EXERCISE DESCRIPTION: Look through the entries below and extract exactly the lines from the one containing "chunks are unrolled." through the one containing "at most 512.", ends included.

Start of RECORDED INFORMATION

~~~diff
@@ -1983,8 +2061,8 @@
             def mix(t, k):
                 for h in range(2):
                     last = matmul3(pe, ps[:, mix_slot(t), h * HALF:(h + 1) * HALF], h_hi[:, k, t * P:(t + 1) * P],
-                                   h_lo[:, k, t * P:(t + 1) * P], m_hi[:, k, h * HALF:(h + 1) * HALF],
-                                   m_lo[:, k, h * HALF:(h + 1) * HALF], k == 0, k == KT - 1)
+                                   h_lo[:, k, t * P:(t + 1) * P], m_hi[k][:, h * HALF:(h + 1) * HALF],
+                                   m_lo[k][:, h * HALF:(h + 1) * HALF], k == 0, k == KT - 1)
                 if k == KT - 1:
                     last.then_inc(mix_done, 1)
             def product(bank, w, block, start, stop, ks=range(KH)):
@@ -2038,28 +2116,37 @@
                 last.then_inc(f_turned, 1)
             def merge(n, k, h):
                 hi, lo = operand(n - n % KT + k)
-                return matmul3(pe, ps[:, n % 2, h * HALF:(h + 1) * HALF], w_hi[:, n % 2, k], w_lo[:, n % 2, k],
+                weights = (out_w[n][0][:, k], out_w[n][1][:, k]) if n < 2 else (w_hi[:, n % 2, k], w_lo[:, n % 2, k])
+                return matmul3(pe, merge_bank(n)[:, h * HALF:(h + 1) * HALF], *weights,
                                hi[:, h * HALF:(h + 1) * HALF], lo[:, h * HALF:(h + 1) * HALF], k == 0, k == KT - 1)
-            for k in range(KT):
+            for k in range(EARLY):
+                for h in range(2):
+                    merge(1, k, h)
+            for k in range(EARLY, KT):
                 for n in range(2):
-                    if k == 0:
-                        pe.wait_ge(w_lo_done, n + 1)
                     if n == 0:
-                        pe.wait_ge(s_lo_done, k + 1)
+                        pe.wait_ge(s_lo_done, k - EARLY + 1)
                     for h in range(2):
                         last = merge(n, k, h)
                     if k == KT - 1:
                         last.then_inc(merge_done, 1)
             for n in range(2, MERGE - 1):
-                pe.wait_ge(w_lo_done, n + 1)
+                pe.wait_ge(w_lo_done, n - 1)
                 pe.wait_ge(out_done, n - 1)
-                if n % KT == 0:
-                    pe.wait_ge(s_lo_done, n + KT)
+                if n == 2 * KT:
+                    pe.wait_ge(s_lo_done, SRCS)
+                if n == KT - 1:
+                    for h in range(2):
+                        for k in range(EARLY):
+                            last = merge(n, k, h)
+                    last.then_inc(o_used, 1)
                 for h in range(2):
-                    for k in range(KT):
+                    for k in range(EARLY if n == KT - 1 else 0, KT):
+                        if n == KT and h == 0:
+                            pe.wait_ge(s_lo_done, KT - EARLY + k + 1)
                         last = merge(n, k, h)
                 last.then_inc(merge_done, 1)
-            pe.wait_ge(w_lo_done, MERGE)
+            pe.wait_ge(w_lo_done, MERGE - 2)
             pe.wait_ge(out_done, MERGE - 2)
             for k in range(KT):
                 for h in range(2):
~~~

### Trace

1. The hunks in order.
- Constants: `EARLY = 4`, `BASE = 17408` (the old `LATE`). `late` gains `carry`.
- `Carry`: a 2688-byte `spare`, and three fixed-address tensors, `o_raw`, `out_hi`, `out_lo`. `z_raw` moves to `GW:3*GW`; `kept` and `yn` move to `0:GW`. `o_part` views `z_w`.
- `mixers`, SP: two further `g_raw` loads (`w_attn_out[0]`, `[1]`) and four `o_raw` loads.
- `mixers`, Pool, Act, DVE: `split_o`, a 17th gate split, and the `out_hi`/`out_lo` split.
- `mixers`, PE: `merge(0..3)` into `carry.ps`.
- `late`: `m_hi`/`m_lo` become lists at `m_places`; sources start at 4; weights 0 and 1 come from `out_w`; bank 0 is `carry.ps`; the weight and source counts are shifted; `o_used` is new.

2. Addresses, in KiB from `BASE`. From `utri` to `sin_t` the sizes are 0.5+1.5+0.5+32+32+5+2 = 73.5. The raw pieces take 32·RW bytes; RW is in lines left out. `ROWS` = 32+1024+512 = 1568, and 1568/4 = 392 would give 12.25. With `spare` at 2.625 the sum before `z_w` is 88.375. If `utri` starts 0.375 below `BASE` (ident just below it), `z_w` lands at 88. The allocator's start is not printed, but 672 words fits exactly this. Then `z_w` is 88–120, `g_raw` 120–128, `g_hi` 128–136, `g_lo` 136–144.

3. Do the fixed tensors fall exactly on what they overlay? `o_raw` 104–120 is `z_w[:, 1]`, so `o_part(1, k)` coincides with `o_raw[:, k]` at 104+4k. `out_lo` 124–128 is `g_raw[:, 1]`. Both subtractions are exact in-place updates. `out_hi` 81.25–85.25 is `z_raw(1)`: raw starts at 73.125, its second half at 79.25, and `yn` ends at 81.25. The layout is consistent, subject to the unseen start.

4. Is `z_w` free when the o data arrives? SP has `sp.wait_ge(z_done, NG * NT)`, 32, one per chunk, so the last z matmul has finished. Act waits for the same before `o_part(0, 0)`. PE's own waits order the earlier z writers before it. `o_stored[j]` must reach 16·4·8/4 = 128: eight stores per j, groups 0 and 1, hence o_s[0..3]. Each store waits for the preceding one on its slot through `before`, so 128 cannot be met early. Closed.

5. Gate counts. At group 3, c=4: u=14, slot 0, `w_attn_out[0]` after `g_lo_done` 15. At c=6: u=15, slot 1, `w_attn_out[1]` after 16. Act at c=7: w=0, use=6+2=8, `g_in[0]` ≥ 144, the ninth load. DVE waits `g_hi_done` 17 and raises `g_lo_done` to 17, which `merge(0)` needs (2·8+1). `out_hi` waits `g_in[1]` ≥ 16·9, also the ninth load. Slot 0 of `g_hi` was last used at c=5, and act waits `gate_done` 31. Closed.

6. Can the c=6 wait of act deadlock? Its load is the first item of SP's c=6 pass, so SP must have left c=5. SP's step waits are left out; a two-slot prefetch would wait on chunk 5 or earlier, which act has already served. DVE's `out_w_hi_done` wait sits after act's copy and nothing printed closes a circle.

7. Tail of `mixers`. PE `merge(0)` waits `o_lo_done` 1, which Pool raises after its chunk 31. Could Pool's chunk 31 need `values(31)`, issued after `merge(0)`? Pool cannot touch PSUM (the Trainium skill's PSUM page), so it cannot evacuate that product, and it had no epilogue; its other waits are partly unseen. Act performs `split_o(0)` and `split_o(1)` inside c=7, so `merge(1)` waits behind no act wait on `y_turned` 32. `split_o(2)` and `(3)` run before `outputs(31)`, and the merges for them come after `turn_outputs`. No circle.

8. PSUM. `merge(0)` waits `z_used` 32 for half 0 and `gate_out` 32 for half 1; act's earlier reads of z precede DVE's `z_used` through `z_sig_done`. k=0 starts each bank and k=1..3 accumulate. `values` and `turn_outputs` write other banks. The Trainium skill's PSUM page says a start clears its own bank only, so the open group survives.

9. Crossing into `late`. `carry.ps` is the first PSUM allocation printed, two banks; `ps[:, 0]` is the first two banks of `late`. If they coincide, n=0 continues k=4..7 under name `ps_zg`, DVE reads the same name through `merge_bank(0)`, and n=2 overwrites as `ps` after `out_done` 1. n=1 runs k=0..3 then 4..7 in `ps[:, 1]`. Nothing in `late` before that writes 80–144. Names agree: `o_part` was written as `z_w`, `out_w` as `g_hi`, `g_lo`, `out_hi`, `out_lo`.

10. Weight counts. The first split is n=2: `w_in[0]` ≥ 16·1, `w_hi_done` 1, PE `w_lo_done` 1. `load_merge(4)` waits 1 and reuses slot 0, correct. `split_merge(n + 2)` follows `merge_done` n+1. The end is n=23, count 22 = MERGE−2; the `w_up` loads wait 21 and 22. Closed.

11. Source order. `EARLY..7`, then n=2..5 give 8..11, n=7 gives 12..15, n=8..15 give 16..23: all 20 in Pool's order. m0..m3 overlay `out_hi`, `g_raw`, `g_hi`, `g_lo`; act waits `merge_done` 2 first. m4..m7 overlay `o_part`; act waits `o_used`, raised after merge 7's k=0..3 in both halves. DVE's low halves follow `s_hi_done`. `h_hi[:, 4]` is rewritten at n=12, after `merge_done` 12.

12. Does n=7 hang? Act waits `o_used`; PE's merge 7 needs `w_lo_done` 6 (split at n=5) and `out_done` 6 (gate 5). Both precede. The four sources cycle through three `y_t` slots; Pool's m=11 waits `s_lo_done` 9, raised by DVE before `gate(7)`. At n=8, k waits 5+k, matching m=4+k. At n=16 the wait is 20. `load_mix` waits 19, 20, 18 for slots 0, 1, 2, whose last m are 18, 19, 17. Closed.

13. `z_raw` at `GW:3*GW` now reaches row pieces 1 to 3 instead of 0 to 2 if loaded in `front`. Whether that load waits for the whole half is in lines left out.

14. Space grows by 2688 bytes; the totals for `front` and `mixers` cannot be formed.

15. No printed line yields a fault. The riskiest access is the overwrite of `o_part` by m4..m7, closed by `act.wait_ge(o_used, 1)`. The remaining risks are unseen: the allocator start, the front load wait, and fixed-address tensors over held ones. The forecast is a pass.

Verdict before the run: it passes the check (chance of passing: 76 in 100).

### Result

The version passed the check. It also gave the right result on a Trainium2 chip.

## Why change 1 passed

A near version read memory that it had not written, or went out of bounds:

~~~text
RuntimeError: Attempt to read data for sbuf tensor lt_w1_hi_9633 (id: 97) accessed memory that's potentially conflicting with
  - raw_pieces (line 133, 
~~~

End of RECORDED INFORMATION
Start of RECORDED INFORMATION

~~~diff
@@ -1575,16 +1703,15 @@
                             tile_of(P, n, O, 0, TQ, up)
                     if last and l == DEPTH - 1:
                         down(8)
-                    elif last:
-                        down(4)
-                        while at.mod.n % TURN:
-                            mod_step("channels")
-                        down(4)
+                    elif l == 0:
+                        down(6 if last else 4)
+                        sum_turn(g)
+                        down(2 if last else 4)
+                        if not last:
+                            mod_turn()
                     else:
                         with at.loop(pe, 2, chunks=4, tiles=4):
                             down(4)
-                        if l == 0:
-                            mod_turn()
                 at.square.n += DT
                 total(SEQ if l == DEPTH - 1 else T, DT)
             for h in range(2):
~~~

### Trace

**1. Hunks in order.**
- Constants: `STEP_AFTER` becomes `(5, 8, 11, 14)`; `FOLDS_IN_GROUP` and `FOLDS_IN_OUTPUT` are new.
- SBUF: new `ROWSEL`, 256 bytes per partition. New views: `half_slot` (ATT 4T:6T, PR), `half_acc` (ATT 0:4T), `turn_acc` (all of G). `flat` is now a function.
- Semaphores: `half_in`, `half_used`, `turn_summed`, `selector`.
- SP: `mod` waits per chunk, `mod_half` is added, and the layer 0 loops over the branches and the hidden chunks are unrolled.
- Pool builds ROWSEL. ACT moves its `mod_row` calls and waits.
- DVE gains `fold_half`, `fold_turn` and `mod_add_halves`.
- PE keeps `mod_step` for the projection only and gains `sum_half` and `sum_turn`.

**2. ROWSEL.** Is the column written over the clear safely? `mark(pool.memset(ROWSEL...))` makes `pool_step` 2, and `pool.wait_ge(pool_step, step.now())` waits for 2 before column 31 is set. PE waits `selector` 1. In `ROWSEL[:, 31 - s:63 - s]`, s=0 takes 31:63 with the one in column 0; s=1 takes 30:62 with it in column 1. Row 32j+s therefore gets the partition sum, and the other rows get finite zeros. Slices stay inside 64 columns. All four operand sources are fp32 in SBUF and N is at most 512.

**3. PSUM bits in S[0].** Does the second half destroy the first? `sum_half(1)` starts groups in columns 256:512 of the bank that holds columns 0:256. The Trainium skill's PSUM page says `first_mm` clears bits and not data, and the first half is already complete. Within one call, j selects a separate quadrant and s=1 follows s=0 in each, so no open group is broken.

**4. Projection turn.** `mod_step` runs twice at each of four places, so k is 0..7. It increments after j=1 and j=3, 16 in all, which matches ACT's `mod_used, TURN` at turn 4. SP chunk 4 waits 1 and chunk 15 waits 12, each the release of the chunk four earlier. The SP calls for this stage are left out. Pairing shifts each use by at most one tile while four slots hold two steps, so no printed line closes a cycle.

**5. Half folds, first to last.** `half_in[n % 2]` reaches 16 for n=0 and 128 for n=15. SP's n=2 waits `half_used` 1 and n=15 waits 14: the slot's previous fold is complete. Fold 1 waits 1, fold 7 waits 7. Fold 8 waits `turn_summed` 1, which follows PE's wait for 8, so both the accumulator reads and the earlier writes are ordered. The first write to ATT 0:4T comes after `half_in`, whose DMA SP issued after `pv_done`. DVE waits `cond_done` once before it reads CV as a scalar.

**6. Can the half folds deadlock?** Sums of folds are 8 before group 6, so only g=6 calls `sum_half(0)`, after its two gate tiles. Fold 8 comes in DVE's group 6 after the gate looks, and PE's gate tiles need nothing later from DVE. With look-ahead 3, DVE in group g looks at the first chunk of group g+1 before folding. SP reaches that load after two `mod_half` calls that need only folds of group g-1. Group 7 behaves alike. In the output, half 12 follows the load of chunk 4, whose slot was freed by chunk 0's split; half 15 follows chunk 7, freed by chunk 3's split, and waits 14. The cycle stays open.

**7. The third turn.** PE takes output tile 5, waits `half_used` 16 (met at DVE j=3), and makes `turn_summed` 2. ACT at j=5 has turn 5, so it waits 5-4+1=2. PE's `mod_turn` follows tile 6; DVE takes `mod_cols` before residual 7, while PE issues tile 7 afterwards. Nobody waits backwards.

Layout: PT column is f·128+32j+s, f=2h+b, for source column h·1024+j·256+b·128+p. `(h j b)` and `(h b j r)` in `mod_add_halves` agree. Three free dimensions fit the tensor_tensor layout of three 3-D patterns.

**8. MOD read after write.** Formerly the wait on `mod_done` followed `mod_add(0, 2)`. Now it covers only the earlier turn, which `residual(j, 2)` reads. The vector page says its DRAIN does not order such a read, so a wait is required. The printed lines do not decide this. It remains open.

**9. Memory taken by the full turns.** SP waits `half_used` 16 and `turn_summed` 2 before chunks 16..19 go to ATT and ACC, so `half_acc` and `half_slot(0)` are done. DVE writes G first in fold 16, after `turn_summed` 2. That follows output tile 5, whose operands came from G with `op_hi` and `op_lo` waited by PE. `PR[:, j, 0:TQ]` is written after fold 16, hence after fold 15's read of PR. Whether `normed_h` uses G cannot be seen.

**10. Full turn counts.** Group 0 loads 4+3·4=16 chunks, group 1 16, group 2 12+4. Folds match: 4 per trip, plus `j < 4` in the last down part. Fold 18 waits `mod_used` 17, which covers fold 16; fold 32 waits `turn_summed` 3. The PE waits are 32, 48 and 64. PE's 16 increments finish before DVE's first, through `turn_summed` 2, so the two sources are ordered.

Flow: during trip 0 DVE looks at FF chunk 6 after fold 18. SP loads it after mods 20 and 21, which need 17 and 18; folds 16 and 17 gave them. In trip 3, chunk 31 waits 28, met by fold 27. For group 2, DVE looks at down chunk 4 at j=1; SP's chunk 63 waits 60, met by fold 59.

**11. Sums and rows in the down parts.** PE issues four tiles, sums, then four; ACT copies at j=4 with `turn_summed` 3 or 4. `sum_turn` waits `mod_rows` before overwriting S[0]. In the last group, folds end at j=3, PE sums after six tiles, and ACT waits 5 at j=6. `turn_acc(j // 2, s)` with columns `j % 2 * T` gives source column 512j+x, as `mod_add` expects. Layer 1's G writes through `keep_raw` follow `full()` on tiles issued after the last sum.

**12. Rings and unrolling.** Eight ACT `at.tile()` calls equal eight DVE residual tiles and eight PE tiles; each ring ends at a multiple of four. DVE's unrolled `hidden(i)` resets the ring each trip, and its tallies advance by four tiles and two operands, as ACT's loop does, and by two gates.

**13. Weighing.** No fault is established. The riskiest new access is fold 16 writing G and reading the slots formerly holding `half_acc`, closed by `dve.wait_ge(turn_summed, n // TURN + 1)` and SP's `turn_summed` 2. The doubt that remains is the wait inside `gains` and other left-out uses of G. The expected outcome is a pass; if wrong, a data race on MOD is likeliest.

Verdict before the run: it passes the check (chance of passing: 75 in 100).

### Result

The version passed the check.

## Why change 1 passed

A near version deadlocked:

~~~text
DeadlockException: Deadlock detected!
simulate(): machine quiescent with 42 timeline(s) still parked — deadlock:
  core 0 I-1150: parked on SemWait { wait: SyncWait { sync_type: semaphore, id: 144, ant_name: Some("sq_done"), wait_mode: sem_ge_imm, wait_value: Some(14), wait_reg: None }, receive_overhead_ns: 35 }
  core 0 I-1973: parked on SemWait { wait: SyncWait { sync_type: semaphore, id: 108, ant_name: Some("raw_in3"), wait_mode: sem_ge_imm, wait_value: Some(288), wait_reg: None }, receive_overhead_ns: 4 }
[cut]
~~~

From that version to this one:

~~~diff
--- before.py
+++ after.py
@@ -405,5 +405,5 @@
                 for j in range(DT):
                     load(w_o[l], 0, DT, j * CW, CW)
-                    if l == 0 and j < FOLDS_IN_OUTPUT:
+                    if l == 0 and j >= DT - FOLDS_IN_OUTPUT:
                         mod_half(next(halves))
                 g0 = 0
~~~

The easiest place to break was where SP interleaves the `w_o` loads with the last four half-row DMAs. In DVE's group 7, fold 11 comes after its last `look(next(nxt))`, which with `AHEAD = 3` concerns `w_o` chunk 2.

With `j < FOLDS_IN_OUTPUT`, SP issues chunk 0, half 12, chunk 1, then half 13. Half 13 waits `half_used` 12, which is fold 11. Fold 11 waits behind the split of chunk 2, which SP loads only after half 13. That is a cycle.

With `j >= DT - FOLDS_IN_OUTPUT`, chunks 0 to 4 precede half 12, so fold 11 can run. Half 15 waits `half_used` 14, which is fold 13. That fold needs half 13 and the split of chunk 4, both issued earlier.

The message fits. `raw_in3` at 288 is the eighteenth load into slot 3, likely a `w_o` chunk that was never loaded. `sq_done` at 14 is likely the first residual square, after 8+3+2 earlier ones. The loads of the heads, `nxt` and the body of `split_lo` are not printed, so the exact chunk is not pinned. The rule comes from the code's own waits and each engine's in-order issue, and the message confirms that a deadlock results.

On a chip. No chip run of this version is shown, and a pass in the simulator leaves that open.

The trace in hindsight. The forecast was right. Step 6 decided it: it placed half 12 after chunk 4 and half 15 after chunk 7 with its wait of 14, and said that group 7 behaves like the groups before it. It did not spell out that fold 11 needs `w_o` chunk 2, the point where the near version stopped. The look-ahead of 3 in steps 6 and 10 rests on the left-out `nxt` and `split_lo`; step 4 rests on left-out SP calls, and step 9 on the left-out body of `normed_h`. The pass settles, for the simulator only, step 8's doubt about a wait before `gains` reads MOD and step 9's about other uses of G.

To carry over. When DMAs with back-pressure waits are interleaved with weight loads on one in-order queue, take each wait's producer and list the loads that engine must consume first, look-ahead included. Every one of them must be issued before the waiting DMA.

End of RECORDED INFORMATION

FINISHED EXERCISE:
- SP: `mod` waits per chunk, `mod_half` is added, and the layer 0 loops over the branches and the hidden chunks are unrolled.
- Pool builds ROWSEL. ACT moves its `mod_row` calls and waits.
- DVE gains `fold_half`, `fold_turn` and `mod_add_halves`.
- PE keeps `mod_step` for the projection only and gains `sum_half` and `sum_turn`.

**2. ROWSEL.** Is the column written over the clear safely? `mark(pool.memset(ROWSEL...))` makes `pool_step` 2, and `pool.wait_ge(pool_step, step.now())` waits for 2 before column 31 is set. PE waits `selector` 1. In `ROWSEL[:, 31 - s:63 - s]`, s=0 takes 31:63 with the one in column 0; s=1 takes 30:62 with it in column 1. Row 32j+s therefore gets the partition sum, and the other rows get finite zeros. Slices stay inside 64 columns. All four operand sources are fp32 in SBUF and N is at most 512.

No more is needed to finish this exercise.